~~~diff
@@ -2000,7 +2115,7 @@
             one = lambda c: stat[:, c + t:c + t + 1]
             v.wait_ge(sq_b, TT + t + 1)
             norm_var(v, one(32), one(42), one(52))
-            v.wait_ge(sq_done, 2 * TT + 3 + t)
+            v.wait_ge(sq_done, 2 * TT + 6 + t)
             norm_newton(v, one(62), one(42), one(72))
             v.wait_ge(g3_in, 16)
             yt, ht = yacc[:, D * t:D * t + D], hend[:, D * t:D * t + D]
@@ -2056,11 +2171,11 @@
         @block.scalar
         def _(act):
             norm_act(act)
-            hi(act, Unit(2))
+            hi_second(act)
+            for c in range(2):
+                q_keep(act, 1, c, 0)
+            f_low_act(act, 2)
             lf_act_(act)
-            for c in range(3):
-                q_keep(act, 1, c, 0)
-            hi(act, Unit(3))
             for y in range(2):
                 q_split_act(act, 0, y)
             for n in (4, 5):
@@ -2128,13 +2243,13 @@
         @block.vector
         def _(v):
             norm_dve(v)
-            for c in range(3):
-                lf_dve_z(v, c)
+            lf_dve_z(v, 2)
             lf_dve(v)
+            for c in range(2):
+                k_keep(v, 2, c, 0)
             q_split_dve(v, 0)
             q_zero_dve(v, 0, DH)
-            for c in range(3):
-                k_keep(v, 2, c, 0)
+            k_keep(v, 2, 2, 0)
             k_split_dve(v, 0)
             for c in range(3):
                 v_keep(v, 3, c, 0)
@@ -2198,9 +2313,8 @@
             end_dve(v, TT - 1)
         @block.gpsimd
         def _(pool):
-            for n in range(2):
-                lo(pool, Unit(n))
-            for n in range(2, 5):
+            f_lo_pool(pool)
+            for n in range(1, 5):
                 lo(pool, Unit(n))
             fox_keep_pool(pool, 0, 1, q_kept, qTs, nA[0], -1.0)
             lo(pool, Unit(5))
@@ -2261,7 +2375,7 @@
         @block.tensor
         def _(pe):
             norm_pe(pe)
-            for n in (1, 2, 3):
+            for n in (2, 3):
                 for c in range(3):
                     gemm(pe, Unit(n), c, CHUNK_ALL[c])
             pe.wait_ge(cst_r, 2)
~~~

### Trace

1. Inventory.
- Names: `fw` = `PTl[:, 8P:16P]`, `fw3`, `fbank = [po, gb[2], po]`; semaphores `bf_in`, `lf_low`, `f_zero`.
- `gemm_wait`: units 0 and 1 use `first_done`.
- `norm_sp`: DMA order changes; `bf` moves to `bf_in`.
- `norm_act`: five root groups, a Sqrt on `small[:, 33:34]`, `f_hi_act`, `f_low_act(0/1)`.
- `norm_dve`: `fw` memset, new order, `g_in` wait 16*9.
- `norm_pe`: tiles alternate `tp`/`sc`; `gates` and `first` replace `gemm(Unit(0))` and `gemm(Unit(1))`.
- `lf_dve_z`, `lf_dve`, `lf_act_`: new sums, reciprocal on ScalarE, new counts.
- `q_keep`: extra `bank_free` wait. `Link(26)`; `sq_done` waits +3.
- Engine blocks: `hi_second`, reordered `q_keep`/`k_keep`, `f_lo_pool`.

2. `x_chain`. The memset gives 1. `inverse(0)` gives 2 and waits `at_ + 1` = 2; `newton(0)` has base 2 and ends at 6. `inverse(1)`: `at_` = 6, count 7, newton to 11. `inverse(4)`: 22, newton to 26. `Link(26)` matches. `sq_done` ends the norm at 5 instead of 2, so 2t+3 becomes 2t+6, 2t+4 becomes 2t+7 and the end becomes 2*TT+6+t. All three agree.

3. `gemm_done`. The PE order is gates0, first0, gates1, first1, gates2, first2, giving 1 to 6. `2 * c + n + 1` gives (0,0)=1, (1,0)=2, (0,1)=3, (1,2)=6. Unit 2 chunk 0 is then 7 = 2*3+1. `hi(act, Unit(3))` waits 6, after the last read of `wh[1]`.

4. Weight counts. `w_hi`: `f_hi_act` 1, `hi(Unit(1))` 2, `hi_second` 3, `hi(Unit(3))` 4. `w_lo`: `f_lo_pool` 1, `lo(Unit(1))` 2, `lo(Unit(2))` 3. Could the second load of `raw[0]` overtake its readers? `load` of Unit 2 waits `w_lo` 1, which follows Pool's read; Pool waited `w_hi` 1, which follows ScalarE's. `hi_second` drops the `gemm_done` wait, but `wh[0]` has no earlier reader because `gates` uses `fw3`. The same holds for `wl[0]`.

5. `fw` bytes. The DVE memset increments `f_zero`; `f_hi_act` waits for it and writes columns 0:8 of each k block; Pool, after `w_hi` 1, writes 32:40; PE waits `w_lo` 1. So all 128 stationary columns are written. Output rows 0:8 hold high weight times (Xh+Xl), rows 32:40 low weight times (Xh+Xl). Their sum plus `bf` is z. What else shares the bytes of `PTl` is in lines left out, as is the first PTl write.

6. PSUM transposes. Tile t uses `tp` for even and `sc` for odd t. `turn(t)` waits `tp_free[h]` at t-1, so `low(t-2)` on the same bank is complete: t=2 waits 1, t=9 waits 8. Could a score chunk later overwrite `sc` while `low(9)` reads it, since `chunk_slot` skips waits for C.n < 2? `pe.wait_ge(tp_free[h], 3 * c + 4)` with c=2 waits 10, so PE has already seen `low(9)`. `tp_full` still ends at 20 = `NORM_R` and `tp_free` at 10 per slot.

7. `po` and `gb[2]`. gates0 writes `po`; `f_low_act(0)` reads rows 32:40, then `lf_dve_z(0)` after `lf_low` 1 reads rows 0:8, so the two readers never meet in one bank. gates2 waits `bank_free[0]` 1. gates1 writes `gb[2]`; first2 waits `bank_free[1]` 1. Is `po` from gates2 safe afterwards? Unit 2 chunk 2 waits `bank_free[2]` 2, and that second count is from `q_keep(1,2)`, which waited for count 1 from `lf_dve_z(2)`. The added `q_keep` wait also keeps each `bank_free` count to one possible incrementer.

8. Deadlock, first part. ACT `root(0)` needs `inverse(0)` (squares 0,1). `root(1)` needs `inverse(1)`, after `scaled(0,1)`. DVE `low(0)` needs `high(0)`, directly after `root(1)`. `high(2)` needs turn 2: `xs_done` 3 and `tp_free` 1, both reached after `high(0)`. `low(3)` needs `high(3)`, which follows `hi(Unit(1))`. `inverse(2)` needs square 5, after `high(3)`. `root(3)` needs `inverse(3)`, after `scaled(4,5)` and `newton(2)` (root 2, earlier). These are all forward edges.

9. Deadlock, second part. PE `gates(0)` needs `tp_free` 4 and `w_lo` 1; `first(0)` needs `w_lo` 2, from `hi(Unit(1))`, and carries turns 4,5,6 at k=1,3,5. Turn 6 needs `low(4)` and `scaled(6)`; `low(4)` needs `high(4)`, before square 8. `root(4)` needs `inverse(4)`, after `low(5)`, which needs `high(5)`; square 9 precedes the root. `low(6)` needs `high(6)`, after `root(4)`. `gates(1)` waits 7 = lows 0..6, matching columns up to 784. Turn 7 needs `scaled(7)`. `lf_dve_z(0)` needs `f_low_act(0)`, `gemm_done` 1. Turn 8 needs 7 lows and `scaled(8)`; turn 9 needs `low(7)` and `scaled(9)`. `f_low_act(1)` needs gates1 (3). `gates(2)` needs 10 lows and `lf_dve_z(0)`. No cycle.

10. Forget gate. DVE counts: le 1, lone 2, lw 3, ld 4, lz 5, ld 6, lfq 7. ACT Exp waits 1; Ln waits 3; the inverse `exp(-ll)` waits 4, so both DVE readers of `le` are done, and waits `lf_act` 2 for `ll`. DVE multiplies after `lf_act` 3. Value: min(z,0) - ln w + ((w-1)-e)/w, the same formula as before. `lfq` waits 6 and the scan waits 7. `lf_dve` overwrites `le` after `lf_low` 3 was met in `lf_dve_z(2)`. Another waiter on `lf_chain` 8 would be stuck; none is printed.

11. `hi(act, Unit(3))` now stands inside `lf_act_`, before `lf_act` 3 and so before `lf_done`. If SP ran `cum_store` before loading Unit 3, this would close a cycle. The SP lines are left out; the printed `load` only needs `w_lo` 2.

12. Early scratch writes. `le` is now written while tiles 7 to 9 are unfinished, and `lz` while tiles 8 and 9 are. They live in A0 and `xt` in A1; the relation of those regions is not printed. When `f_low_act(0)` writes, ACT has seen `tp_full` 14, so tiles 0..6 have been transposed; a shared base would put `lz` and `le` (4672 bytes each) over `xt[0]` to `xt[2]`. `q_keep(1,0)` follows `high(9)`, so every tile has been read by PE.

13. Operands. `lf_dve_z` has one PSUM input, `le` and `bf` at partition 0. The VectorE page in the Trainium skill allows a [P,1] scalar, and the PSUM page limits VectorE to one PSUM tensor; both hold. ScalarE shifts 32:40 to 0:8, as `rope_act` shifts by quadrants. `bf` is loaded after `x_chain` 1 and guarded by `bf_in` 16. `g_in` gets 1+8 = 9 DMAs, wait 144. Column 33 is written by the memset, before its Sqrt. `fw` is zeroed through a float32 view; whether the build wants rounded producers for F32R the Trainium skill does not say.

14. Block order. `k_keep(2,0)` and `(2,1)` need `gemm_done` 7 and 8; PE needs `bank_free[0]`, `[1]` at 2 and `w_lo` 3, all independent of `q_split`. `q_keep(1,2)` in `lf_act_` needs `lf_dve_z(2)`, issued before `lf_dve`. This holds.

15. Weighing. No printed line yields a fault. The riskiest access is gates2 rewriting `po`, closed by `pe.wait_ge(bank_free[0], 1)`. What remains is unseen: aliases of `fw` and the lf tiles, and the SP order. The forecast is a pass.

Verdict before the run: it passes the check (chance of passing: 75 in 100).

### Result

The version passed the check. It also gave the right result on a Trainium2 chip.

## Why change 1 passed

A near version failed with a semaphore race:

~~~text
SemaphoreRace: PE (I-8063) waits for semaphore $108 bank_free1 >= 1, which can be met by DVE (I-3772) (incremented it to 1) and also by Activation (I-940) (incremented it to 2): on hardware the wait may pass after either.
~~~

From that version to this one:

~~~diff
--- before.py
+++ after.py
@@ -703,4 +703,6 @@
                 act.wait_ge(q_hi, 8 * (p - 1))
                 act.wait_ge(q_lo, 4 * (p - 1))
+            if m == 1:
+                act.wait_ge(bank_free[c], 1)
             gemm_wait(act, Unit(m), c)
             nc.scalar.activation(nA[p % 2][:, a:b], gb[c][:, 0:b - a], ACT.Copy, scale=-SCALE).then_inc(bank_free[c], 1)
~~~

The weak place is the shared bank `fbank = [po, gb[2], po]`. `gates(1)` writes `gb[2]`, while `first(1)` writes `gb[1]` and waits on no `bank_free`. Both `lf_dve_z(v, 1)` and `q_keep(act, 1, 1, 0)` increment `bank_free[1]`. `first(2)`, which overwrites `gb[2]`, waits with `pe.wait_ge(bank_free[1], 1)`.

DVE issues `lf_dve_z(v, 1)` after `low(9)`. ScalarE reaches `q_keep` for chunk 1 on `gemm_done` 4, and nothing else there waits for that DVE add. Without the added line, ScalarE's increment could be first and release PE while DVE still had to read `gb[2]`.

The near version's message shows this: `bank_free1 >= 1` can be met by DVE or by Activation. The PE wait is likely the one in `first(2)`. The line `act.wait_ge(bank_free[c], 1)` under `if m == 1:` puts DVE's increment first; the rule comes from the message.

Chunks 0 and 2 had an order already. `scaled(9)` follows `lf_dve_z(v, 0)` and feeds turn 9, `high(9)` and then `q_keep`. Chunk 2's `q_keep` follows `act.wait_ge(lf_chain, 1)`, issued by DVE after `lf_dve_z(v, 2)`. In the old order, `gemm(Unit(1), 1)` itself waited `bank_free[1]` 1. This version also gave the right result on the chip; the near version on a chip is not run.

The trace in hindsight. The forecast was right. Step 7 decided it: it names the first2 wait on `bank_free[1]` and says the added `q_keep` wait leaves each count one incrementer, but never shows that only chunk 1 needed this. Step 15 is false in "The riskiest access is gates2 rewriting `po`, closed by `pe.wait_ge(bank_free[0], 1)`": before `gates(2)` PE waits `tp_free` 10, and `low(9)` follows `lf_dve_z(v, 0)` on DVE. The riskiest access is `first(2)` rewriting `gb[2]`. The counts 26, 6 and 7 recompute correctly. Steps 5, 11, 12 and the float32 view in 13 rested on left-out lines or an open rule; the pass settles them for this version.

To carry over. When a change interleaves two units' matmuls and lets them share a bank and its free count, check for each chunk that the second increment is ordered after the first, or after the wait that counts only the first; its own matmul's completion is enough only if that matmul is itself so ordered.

----------

→ **WHAT IS EXPECTED**:
Set down, exactly as they stand above, the lines starting with the line with "now stands inside" and going on through the line with "12. Early scratch", and no others.

→ **TASK OUTPUT**:
11. `hi(act, Unit(3))` now stands inside `lf_act_`, before `lf_act` 3 and so before `lf_done`. If SP ran `cum_store` before loading Unit 3, this would close a cycle. The SP lines are left out; the printed `load` only needs `w_lo` 2.

12. Early scratch writes. `le` is now written while tiles 7 to 9 are unfinished, and `lz` while tiles 8 and 9 are. They live in A0 and `xt` in A1; the relation of those regions is not printed. When `f_low_act(0)` writes, ACT has seen `tp_full` 14, so tiles 0..6 have been transposed; a shared base would put `lz` and `le` (4672 bytes each) over `xt[0]` to `xt[2]`. `q_keep(1,0)` follows `high(9)`, so every tile has been read by PE.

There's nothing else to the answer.